**RECORDS FOR THIS TASK:**
──────────────────────────────
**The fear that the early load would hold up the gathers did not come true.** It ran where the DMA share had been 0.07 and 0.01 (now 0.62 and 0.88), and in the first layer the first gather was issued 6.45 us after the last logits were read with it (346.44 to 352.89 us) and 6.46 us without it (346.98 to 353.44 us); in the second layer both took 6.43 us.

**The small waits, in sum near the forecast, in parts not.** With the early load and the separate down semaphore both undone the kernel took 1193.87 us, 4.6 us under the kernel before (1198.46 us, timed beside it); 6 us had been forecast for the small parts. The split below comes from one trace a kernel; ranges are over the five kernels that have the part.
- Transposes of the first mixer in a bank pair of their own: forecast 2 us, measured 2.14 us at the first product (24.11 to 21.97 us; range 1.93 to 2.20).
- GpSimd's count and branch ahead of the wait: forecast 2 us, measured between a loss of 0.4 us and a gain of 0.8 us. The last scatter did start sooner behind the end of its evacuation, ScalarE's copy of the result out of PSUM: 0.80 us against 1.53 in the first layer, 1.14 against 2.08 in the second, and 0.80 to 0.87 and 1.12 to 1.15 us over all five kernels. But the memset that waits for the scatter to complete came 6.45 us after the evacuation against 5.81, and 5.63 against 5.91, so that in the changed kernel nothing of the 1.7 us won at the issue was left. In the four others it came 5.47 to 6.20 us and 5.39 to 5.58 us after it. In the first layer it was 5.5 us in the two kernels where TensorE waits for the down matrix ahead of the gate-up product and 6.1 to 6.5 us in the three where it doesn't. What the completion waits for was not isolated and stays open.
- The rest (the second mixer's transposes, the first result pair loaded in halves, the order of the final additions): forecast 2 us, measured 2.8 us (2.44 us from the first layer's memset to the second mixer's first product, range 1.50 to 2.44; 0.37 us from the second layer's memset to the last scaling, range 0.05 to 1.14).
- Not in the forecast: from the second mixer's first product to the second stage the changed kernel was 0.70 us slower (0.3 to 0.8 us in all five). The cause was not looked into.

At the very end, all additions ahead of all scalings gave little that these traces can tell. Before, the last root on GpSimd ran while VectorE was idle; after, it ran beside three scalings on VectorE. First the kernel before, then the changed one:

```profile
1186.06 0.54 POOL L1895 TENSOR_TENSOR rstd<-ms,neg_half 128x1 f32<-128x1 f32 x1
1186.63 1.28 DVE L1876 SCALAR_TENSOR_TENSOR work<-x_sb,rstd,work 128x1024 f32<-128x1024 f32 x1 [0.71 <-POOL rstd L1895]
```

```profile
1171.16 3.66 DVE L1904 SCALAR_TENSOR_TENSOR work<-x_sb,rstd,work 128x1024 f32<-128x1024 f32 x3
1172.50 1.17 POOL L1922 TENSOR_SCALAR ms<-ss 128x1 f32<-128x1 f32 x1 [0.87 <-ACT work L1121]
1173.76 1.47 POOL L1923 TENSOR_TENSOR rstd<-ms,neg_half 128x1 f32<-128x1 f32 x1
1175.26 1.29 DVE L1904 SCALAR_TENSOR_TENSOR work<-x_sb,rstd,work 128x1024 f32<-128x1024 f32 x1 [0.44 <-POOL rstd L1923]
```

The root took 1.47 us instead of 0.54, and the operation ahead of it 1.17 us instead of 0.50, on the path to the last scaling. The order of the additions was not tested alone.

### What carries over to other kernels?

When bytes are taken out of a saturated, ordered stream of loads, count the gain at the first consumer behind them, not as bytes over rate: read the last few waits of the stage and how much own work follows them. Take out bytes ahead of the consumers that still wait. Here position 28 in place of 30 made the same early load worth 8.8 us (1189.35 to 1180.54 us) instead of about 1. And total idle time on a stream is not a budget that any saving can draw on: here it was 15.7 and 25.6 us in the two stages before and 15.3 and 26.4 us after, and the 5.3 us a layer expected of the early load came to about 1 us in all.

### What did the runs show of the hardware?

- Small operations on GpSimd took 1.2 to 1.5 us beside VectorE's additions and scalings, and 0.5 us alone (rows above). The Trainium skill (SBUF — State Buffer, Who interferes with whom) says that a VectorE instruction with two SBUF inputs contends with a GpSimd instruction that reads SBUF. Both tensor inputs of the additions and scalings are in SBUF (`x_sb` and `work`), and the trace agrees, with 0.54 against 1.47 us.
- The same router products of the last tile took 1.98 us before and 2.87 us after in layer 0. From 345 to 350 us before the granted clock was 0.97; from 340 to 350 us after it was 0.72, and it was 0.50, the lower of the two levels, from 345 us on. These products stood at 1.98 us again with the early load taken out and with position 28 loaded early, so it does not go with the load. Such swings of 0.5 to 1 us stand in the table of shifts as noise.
──────────────────────────────
**TASK OBJECTIVE:** Make a faithful copy of every record above.

**ANSWER BOX:**
**The fear that the early load would hold up the gathers did not come true.** It ran where the DMA share had been 0.07 and 0.01 (now 0.62 and 0.88), and in the first layer the first gather was issued 6.45 us after the last logits were read with it (346.44 to 352.89 us) and 6.46 us without it (346.98 to 353.44 us); in the second layer both took 6.43 us.

**The small waits, in sum near the forecast, in parts not.** With the early load and the separate down semaphore both undone the kernel took 1193.87 us, 4.6 us under the kernel before (1198.46 us, timed beside it); 6 us had been forecast for the small parts. The split below comes from one trace a kernel; ranges are over the five kernels that have the part.
- Transposes of the first mixer in a bank pair of their own: forecast 2 us, measured 2.14 us at the first product (24.11 to 21.97 us; range 1.93 to 2.20).
- GpSimd's count and branch ahead of the wait: forecast 2 us, measured between a loss of 0.4 us and a gain of 0.8 us. The last scatter did start sooner behind the end of its evacuation, ScalarE's copy of the result out of PSUM: 0.80 us against 1.53 in the first layer, 1.14 against 2.08 in the second, and 0.80 to 0.87 and 1.12 to 1.15 us over all five kernels. But the memset that waits for the scatter to complete came 6.45 us after the evacuation against 5.81, and 5.63 against 5.91, so that in the changed kernel nothing of the 1.7 us won at the issue was left. In the four others it came 5.47 to 6.20 us and 5.39 to 5.58 us after it. In the first layer it was 5.5 us in the two kernels where TensorE waits for the down matrix ahead of the gate-up product and 6.1 to 6.5 us in the three where it doesn't. What the completion waits for was not isolated and stays open.
- The rest (the second mixer's transposes, the first result pair loaded in halves, the order of the final additions): forecast 2 us, measured 2.8 us (2.44 us from the first layer's memset to the second mixer's first product, range 1.50 to 2.44; 0.37 us from the second layer's memset to the last scaling, range 0.05 to 1.14).
- Not in the forecast: from the second mixer's first product to the second stage the changed kernel was 0.70 us slower (0.3 to 0.8 us in all five). The cause was not looked into.

At the very end, all additions ahead of all scalings gave little that these traces can tell. Before, the last root on GpSimd ran while VectorE was idle; after, it ran beside three scalings on VectorE. First the kernel before, then the changed one:

```profile
1186.06 0.54 POOL L1895 TENSOR_TENSOR rstd<-ms,neg_half 128x1 f32<-128x1 f32 x1
1186.63 1.28 DVE L1876 SCALAR_TENSOR_TENSOR work<-x_sb,rstd,work 128x1024 f32<-128x1024 f32 x1 [0.71 <-POOL rstd L1895]
```

```profile
1171.16 3.66 DVE L1904 SCALAR_TENSOR_TENSOR work<-x_sb,rstd,work 128x1024 f32<-128x1024 f32 x3
1172.50 1.17 POOL L1922 TENSOR_SCALAR ms<-ss 128x1 f32<-128x1 f32 x1 [0.87 <-ACT work L1121]
1173.76 1.47 POOL L1923 TENSOR_TENSOR rstd<-ms,neg_half 128x1 f32<-128x1 f32 x1
1175.26 1.29 DVE L1904 SCALAR_TENSOR_TENSOR work<-x_sb,rstd,work 128x1024 f32<-128x1024 f32 x1 [0.44 <-POOL rstd L1923]
```

The root took 1.47 us instead of 0.54, and the operation ahead of it 1.17 us instead of 0.50, on the path to the last scaling. The order of the additions was not tested alone.

### What carries over to other kernels?

When bytes are taken out of a saturated, ordered stream of loads, count the gain at the first consumer behind them, not as bytes over rate: read the last few waits of the stage and how much own work follows them. Take out bytes ahead of the consumers that still wait. Here position 28 in place of 30 made the same early load worth 8.8 us (1189.35 to 1180.54 us) instead of about 1. And total idle time on a stream is not a budget that any saving can draw on: here it was 15.7 and 25.6 us in the two stages before and 15.3 and 26.4 us after, and the 5.3 us a layer expected of the early load came to about 1 us in all.

### What did the runs show of the hardware?

- Small operations on GpSimd took 1.2 to 1.5 us beside VectorE's additions and scalings, and 0.5 us alone (rows above). The Trainium skill (SBUF — State Buffer, Who interferes with whom) says that a VectorE instruction with two SBUF inputs contends with a GpSimd instruction that reads SBUF. Both tensor inputs of the additions and scalings are in SBUF (`x_sb` and `work`), and the trace agrees, with 0.54 against 1.47 us.
- The same router products of the last tile took 1.98 us before and 2.87 us after in layer 0. From 345 to 350 us before the granted clock was 0.97; from 340 to 350 us after it was 0.72, and it was 0.50, the lower of the two levels, from 345 us on. These products stood at 1.98 us again with the early load taken out and with position 28 loaded early, so it does not go with the load. Such swings of 0.5 to 1 us stand in the table of shifts as noise.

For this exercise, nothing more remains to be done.